**About this exercise**. Every line below that holds the string "activation" must be copied.

==== Source information ====

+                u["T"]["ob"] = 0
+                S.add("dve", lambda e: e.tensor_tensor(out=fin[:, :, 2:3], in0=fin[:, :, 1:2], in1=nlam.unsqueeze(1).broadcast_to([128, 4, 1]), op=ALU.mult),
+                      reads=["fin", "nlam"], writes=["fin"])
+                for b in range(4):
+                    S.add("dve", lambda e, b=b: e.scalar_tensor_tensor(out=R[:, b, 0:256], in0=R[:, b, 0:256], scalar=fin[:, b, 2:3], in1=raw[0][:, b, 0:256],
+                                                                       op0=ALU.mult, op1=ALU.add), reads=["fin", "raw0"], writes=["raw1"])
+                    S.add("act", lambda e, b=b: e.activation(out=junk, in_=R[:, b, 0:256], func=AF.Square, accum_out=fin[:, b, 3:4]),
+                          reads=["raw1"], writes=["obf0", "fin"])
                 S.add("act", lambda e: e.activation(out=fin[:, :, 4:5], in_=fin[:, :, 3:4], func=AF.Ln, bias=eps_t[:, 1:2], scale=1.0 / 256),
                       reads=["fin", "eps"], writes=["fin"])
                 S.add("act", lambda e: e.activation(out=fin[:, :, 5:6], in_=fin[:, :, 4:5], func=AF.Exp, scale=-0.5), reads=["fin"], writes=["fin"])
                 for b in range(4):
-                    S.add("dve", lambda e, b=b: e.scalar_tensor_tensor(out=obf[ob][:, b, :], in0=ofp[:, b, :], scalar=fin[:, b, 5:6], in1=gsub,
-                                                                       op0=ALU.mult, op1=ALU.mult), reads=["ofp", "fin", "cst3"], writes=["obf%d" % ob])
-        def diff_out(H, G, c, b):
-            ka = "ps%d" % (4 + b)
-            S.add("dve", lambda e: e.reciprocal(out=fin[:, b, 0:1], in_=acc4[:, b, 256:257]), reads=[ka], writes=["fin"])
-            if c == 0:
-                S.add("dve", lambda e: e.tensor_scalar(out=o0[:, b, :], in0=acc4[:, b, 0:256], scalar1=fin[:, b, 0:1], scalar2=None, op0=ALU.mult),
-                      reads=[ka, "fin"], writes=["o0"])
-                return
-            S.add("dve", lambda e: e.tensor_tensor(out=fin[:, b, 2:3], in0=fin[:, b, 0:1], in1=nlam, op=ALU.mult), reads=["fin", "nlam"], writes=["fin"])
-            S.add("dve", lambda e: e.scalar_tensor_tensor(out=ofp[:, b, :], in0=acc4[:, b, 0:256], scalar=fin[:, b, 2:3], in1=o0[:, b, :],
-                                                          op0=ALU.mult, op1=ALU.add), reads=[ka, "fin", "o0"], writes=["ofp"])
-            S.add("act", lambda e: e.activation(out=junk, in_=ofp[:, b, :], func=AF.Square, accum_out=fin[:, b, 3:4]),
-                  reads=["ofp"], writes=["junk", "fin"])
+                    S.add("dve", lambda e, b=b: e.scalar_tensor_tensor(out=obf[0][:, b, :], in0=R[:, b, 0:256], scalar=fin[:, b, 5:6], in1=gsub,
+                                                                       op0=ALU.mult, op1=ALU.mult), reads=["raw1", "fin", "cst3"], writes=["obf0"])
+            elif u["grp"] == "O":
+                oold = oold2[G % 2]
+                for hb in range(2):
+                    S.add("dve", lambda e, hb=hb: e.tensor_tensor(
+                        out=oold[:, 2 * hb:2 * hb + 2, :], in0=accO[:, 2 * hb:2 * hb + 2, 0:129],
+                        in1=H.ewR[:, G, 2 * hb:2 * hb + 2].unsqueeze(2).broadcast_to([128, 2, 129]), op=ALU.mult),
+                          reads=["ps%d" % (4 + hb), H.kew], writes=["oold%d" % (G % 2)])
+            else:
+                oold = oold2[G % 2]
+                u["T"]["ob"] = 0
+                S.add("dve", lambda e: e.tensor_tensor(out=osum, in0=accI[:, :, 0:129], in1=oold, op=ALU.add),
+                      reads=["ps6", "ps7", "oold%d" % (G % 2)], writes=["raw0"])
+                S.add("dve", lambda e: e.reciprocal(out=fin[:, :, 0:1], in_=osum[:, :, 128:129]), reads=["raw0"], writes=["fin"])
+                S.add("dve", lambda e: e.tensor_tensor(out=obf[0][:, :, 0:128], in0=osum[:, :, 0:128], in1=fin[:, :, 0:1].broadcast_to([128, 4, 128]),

====

**Your response**.
+                    S.add("act", lambda e, b=b: e.activation(out=junk, in_=R[:, b, 0:256], func=AF.Square, accum_out=fin[:, b, 3:4]),
                 S.add("act", lambda e: e.activation(out=fin[:, :, 4:5], in_=fin[:, :, 3:4], func=AF.Ln, bias=eps_t[:, 1:2], scale=1.0 / 256),
                 S.add("act", lambda e: e.activation(out=fin[:, :, 5:6], in_=fin[:, :, 4:5], func=AF.Exp, scale=-0.5), reads=["fin"], writes=["fin"])
-            S.add("act", lambda e: e.activation(out=junk, in_=ofp[:, b, :], func=AF.Square, accum_out=fin[:, b, 3:4]),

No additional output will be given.